Quote every line from the top of the listing down to and including the line that contains "w2_ffn1: float32 [1, 5504, 2048]".

-- Data provided follows --

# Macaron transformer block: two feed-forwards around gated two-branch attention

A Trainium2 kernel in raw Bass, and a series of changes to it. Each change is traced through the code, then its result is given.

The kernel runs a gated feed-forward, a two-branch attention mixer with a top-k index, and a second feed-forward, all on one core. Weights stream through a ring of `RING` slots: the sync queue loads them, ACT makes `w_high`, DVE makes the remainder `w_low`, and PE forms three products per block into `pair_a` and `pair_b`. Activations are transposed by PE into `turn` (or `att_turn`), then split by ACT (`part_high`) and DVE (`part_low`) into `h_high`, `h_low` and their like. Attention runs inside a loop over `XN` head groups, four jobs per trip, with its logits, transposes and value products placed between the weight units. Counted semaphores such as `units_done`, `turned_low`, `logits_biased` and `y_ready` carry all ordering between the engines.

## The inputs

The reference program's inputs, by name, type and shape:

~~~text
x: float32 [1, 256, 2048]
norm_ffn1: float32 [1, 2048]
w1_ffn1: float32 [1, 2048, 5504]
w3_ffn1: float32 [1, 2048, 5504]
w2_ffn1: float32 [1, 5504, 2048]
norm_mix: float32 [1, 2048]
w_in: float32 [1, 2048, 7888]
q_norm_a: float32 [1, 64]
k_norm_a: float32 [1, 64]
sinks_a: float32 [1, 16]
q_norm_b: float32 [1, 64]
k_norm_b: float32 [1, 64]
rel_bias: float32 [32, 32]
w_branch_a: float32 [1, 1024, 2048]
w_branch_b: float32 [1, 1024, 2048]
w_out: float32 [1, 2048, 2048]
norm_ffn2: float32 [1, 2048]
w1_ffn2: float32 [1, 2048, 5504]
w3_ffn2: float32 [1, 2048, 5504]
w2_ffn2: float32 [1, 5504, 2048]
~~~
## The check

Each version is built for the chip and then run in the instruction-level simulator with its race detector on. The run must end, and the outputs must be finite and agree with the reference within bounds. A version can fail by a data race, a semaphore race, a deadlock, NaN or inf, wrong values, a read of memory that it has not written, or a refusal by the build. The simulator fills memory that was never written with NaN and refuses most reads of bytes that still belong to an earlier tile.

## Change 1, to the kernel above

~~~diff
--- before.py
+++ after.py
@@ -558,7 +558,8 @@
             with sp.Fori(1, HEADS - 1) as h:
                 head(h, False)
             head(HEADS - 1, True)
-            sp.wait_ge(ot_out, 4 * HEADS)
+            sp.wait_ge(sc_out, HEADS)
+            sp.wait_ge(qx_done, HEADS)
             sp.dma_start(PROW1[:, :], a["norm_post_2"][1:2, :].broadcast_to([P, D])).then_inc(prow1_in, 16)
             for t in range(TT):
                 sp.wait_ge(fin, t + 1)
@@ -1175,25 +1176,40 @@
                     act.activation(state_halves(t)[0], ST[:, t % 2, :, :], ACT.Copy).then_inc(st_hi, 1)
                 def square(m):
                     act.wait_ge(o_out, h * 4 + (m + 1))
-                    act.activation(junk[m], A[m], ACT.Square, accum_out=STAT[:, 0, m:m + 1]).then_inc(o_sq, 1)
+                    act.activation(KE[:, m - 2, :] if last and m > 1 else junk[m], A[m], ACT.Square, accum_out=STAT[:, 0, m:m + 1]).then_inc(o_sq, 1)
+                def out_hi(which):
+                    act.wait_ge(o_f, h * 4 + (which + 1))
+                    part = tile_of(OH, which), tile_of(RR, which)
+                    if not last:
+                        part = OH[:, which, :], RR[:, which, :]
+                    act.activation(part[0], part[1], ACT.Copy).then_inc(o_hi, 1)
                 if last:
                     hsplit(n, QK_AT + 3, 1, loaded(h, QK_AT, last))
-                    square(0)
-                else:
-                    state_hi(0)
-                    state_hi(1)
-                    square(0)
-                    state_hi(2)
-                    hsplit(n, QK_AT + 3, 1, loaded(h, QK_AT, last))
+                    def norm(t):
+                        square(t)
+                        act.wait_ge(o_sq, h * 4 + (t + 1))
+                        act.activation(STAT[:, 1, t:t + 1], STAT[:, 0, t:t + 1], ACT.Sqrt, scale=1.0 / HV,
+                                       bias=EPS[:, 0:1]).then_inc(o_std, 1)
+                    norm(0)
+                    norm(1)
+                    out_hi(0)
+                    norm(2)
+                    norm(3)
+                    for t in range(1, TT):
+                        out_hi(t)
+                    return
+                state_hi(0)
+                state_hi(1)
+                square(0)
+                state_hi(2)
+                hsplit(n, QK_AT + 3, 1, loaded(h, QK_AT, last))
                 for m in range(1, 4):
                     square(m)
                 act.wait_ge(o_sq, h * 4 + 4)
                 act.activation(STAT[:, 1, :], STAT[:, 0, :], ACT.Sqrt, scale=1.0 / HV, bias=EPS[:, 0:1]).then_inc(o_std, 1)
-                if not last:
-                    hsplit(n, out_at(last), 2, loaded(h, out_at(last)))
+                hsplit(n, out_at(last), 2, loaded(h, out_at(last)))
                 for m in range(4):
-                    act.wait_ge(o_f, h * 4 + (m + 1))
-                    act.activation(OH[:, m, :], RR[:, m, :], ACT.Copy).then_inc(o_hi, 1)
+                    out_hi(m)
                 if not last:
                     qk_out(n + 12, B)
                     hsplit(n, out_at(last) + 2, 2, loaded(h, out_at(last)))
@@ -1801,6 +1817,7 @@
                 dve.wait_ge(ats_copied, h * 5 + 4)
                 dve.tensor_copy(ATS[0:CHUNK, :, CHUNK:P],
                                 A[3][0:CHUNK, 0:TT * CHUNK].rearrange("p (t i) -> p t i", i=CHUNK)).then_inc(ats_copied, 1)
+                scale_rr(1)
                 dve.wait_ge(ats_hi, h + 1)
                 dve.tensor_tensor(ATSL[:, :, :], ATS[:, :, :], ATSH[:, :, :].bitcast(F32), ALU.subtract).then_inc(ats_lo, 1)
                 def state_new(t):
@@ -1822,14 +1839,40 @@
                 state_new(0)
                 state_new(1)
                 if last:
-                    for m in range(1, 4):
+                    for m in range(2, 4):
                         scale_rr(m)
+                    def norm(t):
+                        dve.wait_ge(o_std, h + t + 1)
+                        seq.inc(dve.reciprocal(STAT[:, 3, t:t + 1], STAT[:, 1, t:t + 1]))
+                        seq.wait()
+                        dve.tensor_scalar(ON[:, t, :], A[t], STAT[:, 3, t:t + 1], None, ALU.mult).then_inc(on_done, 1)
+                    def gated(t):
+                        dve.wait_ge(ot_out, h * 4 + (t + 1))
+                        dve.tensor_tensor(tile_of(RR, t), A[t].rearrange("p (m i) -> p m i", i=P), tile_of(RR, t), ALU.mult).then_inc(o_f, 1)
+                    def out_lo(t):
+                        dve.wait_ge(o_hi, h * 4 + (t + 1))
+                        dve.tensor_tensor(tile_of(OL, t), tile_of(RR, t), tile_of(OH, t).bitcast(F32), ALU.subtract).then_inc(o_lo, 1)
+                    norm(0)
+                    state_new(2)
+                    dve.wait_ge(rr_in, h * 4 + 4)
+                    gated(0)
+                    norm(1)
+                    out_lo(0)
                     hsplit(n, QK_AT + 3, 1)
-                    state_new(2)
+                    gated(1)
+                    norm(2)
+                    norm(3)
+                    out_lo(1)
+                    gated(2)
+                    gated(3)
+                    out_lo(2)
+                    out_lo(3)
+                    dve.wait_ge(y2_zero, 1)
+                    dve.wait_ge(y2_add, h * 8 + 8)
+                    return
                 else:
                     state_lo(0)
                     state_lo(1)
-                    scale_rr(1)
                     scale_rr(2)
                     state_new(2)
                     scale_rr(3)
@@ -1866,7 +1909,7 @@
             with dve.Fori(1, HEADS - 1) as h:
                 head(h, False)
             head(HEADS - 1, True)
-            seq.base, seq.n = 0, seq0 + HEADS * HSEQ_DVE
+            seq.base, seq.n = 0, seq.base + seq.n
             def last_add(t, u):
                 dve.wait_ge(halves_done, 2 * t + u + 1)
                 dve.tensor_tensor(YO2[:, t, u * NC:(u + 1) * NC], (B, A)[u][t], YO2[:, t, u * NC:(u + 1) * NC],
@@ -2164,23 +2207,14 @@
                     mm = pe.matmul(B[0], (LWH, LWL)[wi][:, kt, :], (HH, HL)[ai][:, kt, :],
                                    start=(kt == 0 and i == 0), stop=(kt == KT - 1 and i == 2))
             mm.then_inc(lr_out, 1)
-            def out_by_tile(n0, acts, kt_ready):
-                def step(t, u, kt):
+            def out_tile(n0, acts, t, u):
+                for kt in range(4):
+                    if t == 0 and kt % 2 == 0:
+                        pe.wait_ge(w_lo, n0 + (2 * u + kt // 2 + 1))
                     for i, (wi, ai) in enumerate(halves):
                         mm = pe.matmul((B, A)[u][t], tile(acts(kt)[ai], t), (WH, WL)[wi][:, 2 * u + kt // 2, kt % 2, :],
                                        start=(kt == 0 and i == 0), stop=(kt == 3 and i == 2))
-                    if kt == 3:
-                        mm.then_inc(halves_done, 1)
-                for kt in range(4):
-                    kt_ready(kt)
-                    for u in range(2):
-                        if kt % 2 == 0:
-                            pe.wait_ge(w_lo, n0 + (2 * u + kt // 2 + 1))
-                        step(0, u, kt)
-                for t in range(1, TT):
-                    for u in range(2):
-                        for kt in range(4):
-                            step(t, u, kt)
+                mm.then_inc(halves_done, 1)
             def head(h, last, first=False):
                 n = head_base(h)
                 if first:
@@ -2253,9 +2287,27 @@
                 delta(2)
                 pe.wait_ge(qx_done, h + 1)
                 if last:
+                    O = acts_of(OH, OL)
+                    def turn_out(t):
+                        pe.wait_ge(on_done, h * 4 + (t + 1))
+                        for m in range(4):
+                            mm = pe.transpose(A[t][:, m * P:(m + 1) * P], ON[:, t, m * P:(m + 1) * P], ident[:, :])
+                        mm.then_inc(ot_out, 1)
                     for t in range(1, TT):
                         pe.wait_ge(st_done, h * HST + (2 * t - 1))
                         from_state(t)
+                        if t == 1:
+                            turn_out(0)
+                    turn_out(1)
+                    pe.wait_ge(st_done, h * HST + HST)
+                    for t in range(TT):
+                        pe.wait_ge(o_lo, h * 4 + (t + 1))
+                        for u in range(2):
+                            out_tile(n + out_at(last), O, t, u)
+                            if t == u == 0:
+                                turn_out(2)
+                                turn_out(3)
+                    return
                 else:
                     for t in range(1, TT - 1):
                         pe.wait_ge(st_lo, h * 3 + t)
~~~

-- Data provided concluded --

Task answer ::
# Macaron transformer block: two feed-forwards around gated two-branch attention

A Trainium2 kernel in raw Bass, and a series of changes to it. Each change is traced through the code, then its result is given.

The kernel runs a gated feed-forward, a two-branch attention mixer with a top-k index, and a second feed-forward, all on one core. Weights stream through a ring of `RING` slots: the sync queue loads them, ACT makes `w_high`, DVE makes the remainder `w_low`, and PE forms three products per block into `pair_a` and `pair_b`. Activations are transposed by PE into `turn` (or `att_turn`), then split by ACT (`part_high`) and DVE (`part_low`) into `h_high`, `h_low` and their like. Attention runs inside a loop over `XN` head groups, four jobs per trip, with its logits, transposes and value products placed between the weight units. Counted semaphores such as `units_done`, `turned_low`, `logits_biased` and `y_ready` carry all ordering between the engines.

## The inputs

The reference program's inputs, by name, type and shape:

~~~text
x: float32 [1, 256, 2048]
norm_ffn1: float32 [1, 2048]
w1_ffn1: float32 [1, 2048, 5504]
w3_ffn1: float32 [1, 2048, 5504]
w2_ffn1: float32 [1, 5504, 2048]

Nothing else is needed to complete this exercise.